- **Provided data**

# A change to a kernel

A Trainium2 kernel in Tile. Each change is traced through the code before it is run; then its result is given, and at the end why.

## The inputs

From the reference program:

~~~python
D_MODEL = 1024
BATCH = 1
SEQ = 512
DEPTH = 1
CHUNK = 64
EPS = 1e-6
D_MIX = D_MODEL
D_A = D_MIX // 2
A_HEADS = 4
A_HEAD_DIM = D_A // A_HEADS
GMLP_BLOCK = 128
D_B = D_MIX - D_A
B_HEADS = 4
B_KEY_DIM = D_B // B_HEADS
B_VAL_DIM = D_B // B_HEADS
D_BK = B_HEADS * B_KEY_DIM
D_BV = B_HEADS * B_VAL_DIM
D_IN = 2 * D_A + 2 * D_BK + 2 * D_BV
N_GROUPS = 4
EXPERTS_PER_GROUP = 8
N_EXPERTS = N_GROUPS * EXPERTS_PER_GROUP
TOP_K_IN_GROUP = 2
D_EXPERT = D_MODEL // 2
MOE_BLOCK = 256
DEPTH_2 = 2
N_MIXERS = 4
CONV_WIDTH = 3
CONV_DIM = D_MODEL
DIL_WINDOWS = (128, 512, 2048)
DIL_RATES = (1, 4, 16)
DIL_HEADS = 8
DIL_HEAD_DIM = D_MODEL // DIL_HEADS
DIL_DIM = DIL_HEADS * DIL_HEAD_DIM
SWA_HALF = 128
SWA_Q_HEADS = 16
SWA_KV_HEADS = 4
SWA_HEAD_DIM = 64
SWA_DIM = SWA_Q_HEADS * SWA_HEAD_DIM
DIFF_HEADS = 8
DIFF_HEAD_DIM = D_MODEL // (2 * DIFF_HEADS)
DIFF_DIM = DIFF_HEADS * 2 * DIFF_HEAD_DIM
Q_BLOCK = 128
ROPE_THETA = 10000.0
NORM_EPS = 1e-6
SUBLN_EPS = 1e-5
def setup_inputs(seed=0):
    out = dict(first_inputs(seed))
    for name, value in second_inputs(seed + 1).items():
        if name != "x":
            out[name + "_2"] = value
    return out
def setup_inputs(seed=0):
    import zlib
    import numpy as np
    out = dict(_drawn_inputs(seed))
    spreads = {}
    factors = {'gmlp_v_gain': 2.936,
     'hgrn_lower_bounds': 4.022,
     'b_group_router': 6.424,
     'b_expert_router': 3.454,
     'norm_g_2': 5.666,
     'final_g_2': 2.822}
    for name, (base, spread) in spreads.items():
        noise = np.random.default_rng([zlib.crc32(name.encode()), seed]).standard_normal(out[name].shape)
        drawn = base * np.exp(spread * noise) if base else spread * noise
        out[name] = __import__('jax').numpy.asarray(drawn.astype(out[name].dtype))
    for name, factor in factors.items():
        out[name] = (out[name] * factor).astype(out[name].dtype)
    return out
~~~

- **Assignment**
Beginning at the line above that contains "A Trainium2 kernel", return each line exactly through the line that contains "DIFF_HEAD_DIM = D_MODEL // (2 * DIFF_HEADS)", and no others.

- **Response to this exercise**
A Trainium2 kernel in Tile. Each change is traced through the code before it is run; then its result is given, and at the end why.

## The inputs

From the reference program:

~~~python
D_MODEL = 1024
BATCH = 1
SEQ = 512
DEPTH = 1
CHUNK = 64
EPS = 1e-6
D_MIX = D_MODEL
D_A = D_MIX // 2
A_HEADS = 4
A_HEAD_DIM = D_A // A_HEADS
GMLP_BLOCK = 128
D_B = D_MIX - D_A
B_HEADS = 4
B_KEY_DIM = D_B // B_HEADS
B_VAL_DIM = D_B // B_HEADS
D_BK = B_HEADS * B_KEY_DIM
D_BV = B_HEADS * B_VAL_DIM
D_IN = 2 * D_A + 2 * D_BK + 2 * D_BV
N_GROUPS = 4
EXPERTS_PER_GROUP = 8
N_EXPERTS = N_GROUPS * EXPERTS_PER_GROUP
TOP_K_IN_GROUP = 2
D_EXPERT = D_MODEL // 2
MOE_BLOCK = 256
DEPTH_2 = 2
N_MIXERS = 4
CONV_WIDTH = 3
CONV_DIM = D_MODEL
DIL_WINDOWS = (128, 512, 2048)
DIL_RATES = (1, 4, 16)
DIL_HEADS = 8
DIL_HEAD_DIM = D_MODEL // DIL_HEADS
DIL_DIM = DIL_HEADS * DIL_HEAD_DIM
SWA_HALF = 128
SWA_Q_HEADS = 16
SWA_KV_HEADS = 4
SWA_HEAD_DIM = 64
SWA_DIM = SWA_Q_HEADS * SWA_HEAD_DIM
DIFF_HEADS = 8
DIFF_HEAD_DIM = D_MODEL // (2 * DIFF_HEADS)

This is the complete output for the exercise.